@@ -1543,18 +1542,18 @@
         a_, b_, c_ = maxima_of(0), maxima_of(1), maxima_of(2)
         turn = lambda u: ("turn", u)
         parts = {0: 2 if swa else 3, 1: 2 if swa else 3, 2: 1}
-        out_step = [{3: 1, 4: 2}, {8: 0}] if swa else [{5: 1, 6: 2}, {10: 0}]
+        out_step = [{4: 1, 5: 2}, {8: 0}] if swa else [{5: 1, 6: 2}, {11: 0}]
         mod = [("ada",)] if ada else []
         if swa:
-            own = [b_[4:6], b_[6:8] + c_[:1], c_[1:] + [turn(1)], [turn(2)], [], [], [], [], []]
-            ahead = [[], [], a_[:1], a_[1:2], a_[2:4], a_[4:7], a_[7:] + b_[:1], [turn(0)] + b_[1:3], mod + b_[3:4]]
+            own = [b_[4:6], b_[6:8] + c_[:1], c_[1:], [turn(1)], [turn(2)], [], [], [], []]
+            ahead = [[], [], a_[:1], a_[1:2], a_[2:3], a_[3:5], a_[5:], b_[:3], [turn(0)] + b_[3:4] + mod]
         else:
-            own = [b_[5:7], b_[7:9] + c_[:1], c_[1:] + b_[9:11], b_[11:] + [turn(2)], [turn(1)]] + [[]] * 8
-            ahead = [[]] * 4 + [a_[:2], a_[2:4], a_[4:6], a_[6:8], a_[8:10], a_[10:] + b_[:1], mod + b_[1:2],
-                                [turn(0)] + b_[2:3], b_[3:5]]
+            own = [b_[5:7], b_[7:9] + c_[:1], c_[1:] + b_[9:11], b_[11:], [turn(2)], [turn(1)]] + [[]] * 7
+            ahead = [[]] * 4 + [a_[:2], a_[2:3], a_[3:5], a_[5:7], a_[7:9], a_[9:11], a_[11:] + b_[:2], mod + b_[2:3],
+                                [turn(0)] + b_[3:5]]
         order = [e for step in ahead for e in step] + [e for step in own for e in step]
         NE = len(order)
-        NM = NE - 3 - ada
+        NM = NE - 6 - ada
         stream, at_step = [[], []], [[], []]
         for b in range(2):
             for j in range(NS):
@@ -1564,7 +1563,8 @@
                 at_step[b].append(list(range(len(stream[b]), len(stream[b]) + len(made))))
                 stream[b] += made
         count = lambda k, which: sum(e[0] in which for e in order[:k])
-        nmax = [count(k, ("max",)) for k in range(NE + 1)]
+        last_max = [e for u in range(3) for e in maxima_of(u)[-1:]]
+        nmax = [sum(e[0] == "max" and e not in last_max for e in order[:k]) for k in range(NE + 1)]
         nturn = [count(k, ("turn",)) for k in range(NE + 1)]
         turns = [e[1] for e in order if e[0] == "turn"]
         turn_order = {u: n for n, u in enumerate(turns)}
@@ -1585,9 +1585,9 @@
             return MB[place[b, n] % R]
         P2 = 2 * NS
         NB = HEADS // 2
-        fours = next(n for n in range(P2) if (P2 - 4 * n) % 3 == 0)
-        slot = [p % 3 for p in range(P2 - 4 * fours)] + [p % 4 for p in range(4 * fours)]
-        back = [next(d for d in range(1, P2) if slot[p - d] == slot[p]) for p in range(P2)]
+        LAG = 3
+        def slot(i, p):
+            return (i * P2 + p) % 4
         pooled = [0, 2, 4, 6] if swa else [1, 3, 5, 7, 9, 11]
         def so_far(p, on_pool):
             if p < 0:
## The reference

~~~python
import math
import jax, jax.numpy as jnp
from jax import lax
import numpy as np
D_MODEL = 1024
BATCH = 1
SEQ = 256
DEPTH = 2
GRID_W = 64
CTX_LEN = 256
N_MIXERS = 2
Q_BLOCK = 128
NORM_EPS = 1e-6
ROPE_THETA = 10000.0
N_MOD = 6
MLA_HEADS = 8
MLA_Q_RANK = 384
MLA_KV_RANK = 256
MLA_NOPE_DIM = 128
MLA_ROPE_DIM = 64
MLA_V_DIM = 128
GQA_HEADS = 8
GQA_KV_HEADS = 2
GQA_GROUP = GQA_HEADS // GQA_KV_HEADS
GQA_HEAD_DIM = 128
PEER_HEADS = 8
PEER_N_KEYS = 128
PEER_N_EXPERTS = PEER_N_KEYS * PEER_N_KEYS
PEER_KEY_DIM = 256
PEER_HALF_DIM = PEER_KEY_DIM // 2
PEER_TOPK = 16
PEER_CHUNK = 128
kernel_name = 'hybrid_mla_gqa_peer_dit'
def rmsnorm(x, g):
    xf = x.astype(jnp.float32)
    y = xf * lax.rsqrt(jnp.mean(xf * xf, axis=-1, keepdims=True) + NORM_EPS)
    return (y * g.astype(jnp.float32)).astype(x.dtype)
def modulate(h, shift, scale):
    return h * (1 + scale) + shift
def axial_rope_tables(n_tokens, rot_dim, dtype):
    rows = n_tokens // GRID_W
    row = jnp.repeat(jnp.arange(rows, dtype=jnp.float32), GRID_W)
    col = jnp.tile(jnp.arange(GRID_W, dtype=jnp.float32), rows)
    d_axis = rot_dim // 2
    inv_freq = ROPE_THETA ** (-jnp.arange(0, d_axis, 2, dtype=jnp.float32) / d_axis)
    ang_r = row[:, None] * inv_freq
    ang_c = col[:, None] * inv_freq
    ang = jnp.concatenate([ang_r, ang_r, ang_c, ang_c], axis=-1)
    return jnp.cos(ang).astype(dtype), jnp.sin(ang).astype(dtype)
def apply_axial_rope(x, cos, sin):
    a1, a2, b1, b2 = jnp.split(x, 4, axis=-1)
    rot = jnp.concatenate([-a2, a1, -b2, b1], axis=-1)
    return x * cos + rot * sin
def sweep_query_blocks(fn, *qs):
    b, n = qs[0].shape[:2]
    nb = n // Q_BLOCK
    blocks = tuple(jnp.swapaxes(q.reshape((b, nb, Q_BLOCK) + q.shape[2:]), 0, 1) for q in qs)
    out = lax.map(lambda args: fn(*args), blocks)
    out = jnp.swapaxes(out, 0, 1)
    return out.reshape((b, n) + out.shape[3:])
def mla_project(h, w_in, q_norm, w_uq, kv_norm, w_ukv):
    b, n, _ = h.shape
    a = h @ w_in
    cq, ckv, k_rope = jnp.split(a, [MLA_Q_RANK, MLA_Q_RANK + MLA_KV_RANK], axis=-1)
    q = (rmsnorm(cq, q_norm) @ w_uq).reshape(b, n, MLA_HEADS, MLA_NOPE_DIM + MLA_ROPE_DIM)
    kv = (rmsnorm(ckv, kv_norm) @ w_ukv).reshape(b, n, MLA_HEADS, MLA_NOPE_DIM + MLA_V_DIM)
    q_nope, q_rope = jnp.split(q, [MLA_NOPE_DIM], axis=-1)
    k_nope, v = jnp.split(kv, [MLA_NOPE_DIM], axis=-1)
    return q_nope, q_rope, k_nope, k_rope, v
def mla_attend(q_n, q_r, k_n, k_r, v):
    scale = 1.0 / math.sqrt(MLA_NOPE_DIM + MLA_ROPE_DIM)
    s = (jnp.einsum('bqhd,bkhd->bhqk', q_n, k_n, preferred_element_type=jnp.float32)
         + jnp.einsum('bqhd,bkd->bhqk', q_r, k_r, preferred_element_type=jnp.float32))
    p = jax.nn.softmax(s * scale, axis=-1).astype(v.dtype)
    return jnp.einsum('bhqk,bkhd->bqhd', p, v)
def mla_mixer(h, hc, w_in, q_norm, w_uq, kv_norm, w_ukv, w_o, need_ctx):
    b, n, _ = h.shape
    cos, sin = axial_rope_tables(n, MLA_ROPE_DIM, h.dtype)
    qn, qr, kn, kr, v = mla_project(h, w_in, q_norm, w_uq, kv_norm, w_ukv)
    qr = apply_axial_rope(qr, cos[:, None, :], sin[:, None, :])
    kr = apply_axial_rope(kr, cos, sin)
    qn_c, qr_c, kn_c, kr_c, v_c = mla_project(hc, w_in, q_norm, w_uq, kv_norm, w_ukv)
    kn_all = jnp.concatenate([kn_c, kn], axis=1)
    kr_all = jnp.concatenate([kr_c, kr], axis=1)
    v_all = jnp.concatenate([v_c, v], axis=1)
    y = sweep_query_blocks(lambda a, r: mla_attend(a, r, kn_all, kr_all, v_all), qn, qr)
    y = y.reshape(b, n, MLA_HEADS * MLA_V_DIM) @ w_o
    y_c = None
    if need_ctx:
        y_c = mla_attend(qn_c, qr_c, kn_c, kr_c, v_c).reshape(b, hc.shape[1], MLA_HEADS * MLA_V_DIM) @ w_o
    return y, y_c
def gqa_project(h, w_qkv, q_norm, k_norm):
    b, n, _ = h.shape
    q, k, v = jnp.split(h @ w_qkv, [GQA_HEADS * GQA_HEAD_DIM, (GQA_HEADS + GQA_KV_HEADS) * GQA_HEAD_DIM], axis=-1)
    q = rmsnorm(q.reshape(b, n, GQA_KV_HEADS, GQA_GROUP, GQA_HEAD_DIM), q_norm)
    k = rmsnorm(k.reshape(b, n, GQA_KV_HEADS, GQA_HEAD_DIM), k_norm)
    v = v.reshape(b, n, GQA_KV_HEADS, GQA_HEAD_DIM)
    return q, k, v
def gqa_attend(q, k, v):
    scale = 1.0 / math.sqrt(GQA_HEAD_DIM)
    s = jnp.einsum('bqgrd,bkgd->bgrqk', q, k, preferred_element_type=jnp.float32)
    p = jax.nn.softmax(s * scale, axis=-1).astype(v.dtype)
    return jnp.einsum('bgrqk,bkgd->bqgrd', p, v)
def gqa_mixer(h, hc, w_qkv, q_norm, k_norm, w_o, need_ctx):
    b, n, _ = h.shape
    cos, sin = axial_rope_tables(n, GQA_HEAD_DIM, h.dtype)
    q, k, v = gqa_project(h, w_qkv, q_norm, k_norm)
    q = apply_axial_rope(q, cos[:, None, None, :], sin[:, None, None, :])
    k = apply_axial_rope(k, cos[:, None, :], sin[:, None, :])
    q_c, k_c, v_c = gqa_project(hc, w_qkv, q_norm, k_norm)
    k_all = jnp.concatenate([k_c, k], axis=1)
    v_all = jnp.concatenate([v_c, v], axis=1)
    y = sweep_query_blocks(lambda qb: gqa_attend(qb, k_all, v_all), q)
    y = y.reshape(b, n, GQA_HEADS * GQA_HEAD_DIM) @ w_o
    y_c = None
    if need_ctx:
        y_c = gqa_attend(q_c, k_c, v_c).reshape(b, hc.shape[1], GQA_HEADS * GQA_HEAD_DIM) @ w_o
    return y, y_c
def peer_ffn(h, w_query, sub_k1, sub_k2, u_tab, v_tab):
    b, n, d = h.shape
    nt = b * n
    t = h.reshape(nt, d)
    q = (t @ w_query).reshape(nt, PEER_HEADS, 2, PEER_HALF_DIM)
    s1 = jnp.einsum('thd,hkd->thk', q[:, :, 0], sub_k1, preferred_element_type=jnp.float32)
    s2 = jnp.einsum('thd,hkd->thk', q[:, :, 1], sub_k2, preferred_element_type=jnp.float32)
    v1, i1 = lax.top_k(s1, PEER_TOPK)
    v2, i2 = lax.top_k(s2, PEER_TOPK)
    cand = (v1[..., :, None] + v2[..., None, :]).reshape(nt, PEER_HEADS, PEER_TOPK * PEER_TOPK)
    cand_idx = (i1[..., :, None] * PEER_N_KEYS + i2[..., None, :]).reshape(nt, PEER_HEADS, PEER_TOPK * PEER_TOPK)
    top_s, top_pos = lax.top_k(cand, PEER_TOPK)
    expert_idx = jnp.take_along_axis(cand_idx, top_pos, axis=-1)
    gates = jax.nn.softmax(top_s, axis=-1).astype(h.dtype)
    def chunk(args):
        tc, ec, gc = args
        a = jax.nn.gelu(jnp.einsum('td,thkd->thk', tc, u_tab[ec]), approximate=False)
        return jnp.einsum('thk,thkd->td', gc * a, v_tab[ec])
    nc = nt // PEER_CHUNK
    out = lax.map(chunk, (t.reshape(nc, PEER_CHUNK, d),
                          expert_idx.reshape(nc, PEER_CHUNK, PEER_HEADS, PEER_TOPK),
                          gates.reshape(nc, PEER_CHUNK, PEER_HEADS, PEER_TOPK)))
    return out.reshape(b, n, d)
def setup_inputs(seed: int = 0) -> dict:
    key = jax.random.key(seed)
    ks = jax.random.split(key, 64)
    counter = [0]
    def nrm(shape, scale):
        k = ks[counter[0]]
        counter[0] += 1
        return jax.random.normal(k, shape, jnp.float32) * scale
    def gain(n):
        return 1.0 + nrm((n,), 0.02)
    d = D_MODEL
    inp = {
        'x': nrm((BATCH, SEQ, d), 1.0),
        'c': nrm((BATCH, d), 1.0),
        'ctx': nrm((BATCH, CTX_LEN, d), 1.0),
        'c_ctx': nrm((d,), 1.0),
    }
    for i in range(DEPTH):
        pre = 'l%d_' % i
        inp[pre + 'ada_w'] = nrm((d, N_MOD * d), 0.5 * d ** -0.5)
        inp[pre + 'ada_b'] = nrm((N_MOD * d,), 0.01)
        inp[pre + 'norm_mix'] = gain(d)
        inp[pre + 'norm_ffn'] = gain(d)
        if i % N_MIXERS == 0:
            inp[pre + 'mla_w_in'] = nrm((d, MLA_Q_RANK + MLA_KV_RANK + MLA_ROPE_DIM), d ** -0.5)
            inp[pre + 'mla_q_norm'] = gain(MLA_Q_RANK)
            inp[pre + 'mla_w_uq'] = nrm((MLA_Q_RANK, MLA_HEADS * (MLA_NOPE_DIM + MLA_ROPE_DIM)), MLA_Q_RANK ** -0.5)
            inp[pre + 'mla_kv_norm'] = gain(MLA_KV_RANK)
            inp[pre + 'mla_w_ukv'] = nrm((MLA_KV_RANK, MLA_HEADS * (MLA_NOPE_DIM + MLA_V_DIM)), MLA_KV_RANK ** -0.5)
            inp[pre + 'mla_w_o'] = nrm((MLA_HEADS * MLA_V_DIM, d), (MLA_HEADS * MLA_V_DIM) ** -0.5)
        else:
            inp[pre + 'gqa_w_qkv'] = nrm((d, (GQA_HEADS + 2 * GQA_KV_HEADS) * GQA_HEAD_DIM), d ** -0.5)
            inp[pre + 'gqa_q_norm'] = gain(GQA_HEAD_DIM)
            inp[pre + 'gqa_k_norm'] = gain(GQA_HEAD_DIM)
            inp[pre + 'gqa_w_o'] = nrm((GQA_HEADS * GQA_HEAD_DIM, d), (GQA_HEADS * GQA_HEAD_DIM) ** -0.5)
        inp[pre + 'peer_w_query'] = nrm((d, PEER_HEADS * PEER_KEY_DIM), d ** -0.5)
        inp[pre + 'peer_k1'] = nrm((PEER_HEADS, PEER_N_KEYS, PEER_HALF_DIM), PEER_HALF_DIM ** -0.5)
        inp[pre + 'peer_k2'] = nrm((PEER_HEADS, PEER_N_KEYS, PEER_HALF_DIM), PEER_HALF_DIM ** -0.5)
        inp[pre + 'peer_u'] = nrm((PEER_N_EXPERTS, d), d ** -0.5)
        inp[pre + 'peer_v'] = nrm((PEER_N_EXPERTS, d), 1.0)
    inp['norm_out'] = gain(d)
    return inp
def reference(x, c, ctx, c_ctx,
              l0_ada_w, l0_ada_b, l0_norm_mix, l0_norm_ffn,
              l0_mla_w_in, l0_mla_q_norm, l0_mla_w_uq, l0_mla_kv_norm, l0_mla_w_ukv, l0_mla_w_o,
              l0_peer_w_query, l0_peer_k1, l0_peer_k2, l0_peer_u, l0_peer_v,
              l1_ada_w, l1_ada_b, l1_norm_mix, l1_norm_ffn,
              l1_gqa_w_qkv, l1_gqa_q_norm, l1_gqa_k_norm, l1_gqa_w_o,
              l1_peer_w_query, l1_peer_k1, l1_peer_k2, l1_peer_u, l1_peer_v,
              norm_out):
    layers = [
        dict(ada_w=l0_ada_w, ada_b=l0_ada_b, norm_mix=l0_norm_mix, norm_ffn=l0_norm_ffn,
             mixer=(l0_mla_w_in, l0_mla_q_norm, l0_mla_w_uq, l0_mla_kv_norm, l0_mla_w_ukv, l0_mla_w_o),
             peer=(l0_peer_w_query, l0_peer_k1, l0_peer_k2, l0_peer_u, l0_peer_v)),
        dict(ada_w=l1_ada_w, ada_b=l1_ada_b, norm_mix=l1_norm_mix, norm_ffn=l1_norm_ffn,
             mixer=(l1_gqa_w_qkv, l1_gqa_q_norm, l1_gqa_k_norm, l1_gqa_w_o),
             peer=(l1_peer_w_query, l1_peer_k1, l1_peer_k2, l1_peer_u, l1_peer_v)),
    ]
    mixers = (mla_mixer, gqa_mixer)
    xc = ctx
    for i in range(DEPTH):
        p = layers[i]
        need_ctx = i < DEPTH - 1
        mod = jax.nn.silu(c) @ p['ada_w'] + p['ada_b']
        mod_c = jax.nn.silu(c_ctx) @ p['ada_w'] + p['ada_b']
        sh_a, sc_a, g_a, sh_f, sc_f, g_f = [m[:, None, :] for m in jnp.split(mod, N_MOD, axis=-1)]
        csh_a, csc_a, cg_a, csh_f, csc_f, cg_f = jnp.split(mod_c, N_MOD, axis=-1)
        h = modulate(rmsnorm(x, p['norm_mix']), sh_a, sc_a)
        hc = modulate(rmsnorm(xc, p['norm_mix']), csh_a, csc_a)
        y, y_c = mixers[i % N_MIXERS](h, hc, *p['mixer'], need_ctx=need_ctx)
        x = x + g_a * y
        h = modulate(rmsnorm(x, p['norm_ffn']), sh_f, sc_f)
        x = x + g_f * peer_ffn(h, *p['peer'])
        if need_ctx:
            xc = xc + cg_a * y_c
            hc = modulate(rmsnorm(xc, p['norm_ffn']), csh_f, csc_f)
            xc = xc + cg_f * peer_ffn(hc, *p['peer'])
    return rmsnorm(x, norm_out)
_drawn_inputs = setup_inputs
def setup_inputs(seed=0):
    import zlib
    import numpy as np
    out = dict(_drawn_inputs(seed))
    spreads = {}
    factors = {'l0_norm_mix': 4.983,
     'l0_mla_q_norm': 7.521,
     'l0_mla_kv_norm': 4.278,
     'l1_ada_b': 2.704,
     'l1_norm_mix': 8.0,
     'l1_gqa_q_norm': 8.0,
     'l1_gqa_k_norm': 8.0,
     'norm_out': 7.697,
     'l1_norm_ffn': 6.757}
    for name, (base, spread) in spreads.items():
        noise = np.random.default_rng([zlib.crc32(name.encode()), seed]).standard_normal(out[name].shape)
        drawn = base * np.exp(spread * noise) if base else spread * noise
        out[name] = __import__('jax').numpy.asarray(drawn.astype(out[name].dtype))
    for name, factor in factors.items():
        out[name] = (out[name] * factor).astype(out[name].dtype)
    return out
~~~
───
How to complete this task:
Please copy every line of the data that carries the string "zlib".

Answer to this exercise:
    import zlib
        noise = np.random.default_rng([zlib.crc32(name.encode()), seed]).standard_normal(out[name].shape)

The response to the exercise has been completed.